Copy each line below containing "buffers".
━━━━━ EXERCISE DATA
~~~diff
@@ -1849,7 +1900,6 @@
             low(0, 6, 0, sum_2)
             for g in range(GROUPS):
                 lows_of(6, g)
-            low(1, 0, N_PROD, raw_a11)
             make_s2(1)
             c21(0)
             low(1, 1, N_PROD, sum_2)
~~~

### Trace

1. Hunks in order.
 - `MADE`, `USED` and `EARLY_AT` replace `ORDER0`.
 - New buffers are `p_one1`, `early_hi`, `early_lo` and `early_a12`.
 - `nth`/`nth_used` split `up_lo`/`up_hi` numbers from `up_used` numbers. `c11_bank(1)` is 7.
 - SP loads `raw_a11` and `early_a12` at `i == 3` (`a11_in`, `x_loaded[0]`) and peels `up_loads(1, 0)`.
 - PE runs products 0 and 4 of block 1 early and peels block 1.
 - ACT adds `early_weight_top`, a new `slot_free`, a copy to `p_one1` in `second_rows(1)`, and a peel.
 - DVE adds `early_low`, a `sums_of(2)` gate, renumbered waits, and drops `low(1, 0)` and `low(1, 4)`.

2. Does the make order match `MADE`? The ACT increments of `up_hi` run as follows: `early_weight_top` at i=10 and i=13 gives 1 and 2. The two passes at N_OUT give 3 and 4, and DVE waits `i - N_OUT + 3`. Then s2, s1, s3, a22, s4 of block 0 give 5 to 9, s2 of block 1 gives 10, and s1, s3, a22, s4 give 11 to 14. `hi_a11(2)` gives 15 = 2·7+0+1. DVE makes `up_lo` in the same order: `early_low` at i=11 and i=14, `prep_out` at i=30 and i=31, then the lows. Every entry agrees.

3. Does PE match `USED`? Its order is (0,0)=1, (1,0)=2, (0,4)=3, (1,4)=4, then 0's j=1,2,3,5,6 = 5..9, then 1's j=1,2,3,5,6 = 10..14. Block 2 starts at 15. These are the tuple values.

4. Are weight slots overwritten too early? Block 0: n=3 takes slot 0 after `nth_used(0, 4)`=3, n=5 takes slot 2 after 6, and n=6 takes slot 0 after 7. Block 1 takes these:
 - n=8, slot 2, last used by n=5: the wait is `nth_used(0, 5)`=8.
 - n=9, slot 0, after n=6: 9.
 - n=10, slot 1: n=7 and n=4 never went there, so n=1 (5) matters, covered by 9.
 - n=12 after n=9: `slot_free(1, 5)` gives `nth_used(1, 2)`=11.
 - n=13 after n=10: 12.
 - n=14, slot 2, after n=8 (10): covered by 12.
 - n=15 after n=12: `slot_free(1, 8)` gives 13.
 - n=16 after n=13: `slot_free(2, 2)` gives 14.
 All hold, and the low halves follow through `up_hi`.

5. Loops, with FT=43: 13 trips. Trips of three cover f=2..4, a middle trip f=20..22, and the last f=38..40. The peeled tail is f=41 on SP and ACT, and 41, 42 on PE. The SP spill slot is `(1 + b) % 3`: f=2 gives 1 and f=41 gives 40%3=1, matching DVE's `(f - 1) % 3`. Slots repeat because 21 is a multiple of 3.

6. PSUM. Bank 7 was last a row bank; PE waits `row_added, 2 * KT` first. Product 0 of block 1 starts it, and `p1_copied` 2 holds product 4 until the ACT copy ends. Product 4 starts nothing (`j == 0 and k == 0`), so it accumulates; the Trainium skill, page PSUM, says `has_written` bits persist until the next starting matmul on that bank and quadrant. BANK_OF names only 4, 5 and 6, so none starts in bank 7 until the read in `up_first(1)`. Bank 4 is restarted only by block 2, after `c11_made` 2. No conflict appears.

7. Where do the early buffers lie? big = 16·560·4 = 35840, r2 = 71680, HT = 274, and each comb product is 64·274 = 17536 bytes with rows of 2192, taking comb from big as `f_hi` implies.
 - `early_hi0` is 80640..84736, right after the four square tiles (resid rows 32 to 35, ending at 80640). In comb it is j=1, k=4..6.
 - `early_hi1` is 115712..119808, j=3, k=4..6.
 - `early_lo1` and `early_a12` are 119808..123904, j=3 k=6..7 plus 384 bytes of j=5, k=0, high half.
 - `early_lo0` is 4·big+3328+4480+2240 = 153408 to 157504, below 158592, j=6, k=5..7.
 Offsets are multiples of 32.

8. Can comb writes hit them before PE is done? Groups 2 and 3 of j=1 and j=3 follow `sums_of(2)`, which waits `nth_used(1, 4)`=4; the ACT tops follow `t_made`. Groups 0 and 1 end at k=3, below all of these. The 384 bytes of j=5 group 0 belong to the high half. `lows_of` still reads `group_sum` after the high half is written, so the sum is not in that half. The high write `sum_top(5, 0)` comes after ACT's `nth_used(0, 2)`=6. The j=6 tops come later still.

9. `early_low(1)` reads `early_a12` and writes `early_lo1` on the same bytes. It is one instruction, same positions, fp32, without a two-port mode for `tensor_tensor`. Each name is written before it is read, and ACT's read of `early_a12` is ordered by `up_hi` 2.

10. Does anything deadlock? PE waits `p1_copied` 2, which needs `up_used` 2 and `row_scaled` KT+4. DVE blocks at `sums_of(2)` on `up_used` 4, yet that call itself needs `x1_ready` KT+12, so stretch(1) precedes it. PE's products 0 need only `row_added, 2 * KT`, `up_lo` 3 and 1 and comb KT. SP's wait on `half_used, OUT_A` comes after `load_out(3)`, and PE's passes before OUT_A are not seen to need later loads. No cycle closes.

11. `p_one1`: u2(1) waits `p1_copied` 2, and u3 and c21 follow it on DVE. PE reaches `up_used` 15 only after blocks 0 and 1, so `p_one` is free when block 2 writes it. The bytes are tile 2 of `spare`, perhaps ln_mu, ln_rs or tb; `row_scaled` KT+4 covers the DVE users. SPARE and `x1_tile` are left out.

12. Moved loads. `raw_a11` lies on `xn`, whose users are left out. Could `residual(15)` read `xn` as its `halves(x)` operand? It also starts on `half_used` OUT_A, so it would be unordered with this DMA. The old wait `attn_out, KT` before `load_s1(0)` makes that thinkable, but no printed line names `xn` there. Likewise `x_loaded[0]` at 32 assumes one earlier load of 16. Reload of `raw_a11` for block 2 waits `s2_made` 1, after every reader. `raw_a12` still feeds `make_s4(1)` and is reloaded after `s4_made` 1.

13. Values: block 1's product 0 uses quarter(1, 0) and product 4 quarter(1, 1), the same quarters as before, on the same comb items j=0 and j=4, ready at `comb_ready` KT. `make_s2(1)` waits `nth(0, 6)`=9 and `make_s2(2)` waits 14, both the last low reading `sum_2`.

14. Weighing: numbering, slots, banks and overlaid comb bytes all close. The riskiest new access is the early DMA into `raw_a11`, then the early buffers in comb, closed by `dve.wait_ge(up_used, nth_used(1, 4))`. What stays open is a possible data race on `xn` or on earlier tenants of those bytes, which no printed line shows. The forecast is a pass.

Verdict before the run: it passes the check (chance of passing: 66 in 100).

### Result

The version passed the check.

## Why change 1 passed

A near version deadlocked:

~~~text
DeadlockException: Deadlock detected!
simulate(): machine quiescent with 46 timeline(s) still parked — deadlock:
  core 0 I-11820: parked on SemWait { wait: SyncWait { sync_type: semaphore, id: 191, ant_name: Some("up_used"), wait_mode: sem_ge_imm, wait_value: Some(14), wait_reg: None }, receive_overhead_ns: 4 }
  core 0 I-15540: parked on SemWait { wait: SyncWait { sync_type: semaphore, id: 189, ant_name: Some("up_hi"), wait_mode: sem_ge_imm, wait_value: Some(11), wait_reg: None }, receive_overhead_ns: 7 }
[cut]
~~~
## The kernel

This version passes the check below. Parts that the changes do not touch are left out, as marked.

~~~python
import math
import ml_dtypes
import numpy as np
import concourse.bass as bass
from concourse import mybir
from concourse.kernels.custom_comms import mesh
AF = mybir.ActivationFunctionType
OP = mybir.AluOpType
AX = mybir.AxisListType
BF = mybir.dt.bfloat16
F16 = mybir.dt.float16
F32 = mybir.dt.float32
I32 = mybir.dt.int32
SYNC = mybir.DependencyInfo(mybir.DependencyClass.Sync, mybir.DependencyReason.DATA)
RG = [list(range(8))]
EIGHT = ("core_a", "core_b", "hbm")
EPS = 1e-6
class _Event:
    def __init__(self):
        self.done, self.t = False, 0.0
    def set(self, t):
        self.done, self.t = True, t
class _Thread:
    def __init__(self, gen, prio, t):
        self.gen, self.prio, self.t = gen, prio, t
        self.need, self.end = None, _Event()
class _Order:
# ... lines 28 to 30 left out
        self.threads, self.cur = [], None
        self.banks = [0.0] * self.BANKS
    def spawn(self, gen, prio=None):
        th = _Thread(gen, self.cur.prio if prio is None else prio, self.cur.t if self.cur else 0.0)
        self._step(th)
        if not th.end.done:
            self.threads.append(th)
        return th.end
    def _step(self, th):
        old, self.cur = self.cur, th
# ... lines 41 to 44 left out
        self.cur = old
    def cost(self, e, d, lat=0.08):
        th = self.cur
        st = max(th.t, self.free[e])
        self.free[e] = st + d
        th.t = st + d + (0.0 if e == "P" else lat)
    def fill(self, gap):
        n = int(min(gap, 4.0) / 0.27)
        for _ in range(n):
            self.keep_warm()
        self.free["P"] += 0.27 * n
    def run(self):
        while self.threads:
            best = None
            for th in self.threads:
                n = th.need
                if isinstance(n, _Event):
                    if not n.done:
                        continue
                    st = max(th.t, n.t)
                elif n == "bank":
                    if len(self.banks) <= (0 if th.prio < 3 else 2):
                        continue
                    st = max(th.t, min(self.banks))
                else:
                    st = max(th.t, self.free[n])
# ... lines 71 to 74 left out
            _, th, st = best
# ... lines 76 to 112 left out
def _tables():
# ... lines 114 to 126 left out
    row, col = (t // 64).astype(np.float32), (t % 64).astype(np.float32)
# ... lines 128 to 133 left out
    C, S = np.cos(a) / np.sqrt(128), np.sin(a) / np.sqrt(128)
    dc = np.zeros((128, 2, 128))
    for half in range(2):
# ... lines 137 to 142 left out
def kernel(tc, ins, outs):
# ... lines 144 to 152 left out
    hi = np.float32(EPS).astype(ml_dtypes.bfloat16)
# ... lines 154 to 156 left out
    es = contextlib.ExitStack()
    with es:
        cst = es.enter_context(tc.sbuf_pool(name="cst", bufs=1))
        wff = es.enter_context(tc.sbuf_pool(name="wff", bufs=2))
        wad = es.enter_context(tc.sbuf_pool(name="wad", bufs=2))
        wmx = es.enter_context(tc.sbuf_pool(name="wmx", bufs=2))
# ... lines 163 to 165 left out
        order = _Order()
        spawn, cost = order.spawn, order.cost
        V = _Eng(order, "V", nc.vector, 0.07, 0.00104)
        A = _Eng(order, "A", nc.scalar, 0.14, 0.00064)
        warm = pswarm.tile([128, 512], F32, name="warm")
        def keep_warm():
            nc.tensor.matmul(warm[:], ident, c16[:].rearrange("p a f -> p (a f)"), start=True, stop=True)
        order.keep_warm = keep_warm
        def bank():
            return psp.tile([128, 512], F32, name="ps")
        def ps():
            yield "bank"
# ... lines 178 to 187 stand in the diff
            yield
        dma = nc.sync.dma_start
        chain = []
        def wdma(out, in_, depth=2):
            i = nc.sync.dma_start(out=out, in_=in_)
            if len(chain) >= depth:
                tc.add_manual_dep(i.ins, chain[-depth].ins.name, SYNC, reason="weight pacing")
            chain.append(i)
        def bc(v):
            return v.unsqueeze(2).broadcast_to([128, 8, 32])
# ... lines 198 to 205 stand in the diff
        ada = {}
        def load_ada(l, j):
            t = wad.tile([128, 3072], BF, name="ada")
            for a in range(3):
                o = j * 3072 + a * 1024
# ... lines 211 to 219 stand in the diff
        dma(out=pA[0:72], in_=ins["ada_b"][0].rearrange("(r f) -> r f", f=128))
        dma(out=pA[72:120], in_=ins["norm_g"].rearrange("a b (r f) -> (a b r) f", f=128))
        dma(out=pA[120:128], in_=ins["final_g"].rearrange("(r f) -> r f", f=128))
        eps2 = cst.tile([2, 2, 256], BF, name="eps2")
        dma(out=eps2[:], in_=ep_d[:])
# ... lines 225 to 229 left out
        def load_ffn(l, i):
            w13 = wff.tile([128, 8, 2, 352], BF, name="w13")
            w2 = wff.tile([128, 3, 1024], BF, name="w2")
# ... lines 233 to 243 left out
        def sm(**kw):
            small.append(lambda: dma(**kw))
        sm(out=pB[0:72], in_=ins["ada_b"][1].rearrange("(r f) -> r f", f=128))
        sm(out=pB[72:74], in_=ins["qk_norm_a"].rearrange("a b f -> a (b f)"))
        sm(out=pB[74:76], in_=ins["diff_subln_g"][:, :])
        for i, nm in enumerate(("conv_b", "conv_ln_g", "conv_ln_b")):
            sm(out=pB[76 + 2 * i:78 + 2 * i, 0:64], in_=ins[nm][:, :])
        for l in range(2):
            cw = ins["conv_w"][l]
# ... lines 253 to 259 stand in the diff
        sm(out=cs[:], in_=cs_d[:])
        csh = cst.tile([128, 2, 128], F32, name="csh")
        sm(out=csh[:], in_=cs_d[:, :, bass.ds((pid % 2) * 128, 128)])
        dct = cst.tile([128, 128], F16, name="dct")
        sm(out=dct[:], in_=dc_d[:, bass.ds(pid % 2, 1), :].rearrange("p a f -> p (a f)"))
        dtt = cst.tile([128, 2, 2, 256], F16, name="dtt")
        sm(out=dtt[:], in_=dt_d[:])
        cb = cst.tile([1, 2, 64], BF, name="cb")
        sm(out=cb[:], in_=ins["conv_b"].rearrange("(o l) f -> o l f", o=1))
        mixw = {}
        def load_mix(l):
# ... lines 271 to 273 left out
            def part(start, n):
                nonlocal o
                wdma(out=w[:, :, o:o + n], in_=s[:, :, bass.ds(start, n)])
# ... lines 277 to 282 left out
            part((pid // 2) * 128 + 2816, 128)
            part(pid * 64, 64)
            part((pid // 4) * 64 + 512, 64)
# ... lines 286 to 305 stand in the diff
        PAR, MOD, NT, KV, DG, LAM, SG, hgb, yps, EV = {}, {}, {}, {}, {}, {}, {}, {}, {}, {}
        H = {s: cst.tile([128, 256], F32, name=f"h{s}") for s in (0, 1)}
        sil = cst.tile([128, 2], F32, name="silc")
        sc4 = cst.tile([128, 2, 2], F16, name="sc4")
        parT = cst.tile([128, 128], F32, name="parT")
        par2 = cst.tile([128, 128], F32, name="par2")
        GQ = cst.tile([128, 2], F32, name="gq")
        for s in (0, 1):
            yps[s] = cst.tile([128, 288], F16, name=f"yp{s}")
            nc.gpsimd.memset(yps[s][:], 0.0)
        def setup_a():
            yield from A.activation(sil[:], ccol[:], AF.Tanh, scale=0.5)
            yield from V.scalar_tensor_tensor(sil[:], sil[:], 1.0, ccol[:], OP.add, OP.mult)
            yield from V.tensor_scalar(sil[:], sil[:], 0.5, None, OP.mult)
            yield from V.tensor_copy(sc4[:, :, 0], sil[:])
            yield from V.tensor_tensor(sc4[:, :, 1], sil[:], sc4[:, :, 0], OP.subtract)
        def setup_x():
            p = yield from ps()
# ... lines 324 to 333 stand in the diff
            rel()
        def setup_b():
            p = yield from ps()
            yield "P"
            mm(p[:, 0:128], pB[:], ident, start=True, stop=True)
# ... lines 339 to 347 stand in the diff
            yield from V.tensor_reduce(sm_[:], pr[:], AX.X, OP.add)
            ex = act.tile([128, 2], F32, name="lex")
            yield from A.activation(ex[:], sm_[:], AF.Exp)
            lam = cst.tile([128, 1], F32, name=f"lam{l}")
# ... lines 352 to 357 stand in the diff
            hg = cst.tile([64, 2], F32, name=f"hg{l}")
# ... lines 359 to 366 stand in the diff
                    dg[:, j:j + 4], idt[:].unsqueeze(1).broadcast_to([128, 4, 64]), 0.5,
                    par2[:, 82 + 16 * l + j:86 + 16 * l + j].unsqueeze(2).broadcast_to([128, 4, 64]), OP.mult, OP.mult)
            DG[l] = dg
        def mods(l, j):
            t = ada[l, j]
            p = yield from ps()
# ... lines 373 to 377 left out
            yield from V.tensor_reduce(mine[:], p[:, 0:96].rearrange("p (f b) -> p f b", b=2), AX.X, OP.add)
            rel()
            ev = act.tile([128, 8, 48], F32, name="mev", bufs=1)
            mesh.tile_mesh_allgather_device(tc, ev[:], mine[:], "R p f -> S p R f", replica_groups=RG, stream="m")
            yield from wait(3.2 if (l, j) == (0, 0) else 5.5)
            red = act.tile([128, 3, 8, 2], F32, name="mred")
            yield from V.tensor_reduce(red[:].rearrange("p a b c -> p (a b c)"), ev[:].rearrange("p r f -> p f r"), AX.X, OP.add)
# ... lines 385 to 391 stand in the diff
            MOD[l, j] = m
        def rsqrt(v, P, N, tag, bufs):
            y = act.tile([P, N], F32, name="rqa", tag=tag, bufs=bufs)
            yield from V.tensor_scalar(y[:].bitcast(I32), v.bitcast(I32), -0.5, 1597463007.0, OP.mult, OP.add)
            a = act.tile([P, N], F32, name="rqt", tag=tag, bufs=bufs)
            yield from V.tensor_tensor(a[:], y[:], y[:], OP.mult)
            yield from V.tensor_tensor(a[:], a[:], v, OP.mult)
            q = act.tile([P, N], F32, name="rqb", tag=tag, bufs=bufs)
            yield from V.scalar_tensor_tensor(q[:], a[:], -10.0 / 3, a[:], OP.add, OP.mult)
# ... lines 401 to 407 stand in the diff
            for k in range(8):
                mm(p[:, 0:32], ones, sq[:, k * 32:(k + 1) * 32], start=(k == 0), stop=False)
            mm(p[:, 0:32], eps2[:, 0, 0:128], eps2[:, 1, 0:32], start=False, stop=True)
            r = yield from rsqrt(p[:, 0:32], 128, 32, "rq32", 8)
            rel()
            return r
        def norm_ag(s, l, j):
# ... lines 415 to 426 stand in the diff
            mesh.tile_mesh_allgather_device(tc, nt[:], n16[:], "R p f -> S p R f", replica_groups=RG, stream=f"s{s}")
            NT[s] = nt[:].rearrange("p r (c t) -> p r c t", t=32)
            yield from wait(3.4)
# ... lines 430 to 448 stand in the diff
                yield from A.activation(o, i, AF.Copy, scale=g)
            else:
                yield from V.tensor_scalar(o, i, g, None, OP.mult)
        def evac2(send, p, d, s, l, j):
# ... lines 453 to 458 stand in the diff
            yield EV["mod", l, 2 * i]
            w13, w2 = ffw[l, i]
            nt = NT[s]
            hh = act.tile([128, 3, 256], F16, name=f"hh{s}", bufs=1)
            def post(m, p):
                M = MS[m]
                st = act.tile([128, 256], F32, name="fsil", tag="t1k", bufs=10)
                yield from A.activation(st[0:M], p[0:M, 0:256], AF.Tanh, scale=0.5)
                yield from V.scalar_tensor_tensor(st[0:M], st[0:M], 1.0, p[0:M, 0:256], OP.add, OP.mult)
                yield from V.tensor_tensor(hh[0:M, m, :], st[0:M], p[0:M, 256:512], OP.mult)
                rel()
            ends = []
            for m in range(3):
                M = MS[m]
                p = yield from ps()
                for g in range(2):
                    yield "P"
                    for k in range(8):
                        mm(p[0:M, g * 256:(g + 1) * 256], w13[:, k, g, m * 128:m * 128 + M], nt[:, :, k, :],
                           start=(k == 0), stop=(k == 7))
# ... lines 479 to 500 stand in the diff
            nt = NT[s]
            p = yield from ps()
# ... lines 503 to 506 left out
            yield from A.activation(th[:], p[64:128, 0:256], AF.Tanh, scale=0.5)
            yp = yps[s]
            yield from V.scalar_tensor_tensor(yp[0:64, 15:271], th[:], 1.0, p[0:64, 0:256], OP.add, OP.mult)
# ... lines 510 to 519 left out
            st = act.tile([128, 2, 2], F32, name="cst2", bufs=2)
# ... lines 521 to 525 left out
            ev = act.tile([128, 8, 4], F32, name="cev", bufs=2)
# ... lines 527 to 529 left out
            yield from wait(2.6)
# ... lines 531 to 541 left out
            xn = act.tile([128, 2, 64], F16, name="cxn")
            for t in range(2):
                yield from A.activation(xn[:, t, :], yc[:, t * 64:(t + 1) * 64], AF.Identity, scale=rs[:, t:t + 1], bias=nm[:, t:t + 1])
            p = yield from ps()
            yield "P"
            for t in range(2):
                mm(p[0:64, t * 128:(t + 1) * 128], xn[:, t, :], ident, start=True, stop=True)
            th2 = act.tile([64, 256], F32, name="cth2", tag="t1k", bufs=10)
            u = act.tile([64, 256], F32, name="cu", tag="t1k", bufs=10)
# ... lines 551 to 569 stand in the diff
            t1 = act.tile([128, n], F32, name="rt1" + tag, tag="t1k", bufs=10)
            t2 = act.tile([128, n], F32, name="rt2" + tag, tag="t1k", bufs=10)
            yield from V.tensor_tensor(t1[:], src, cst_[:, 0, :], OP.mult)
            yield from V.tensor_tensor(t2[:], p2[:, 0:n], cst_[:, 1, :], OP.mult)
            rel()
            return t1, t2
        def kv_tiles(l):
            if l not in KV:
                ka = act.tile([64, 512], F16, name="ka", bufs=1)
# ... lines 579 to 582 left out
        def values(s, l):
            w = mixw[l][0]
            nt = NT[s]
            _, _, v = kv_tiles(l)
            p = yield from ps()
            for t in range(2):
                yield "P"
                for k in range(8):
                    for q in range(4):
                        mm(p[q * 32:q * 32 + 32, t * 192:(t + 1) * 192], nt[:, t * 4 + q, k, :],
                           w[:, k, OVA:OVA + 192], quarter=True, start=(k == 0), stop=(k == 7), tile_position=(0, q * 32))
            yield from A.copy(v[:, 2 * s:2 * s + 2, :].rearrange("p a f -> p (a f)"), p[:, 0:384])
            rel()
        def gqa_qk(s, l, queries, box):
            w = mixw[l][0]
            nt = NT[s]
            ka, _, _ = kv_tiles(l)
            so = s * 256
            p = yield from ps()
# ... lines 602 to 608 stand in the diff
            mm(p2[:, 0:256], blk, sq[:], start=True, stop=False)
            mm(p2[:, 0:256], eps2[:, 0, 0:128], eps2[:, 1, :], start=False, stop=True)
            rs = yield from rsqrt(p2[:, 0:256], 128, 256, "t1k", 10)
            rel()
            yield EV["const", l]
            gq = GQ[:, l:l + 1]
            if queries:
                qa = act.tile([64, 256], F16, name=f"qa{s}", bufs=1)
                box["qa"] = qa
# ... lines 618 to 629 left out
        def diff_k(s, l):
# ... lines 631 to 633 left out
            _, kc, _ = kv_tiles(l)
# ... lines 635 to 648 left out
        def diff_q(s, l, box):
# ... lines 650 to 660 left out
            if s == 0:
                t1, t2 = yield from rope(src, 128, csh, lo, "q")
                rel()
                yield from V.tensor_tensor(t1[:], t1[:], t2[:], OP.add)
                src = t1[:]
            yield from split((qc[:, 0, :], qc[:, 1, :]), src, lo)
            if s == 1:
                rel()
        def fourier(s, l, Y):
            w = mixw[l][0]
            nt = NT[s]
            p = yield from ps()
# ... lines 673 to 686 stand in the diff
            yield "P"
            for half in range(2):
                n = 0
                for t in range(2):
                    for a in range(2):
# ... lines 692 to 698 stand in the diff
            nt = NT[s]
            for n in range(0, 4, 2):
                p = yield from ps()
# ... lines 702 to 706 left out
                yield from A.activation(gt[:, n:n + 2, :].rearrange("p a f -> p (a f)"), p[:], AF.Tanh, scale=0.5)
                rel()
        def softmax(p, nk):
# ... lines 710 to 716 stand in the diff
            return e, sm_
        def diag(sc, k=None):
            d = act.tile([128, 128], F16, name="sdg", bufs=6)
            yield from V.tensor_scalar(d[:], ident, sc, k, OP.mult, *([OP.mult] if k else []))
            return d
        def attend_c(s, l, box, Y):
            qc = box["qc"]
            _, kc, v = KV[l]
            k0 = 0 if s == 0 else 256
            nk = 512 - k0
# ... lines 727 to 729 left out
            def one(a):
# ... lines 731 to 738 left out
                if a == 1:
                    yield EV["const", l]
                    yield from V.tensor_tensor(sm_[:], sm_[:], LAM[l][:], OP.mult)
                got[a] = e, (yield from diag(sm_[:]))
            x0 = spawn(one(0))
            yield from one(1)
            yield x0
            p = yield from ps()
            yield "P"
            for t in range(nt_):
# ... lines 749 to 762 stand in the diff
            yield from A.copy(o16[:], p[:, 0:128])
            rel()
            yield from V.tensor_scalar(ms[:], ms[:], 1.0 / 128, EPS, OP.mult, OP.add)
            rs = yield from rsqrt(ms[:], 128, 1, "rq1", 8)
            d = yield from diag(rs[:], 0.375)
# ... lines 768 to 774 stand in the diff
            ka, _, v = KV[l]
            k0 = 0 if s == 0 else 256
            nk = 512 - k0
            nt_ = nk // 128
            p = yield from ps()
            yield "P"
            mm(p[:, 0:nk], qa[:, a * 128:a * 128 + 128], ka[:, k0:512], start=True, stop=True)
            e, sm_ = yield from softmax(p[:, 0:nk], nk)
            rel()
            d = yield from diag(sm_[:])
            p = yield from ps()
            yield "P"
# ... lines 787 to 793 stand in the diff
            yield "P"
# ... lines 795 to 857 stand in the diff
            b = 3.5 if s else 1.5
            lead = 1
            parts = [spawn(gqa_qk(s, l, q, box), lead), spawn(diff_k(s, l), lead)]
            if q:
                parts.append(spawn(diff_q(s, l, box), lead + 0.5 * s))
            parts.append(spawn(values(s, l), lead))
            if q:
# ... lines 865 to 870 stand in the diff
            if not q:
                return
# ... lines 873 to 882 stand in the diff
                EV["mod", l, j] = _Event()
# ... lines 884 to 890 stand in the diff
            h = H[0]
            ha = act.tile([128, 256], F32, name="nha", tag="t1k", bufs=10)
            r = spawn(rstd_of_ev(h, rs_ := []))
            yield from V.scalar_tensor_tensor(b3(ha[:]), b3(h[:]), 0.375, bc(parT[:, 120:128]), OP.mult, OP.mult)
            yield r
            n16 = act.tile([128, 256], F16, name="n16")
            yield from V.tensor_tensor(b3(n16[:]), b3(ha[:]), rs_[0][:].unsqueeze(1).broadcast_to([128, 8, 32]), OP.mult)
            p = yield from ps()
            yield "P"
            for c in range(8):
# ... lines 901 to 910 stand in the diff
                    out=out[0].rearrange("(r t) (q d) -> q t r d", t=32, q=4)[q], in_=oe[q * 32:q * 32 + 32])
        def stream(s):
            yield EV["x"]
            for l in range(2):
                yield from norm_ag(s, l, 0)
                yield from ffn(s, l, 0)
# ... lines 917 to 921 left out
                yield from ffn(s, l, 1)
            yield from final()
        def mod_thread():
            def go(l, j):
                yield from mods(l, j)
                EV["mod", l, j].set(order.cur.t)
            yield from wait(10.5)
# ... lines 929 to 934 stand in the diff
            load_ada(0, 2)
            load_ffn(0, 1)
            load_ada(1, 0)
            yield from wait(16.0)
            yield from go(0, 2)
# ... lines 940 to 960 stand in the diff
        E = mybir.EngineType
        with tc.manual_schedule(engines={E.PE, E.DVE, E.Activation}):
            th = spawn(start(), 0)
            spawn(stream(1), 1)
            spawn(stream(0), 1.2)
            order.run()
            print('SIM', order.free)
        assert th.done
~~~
━━━━━━━━━━
→ **TASK RESULT**:
 - New buffers are `p_one1`, `early_hi`, `early_lo` and `early_a12`.
7. Where do the early buffers lie? big = 16·560·4 = 35840, r2 = 71680, HT = 274, and each comb product is 64·274 = 17536 bytes with rows of 2192, taking comb from big as `f_hi` implies.
14. Weighing: numbering, slots, banks and overlaid comb bytes all close. The riskiest new access is the early DMA into `raw_a11`, then the early buffers in comb, closed by `dve.wait_ge(up_used, nth_used(1, 4))`. What stays open is a possible data race on `xn` or on earlier tenants of those bytes, which no printed line shows. The forecast is a pass.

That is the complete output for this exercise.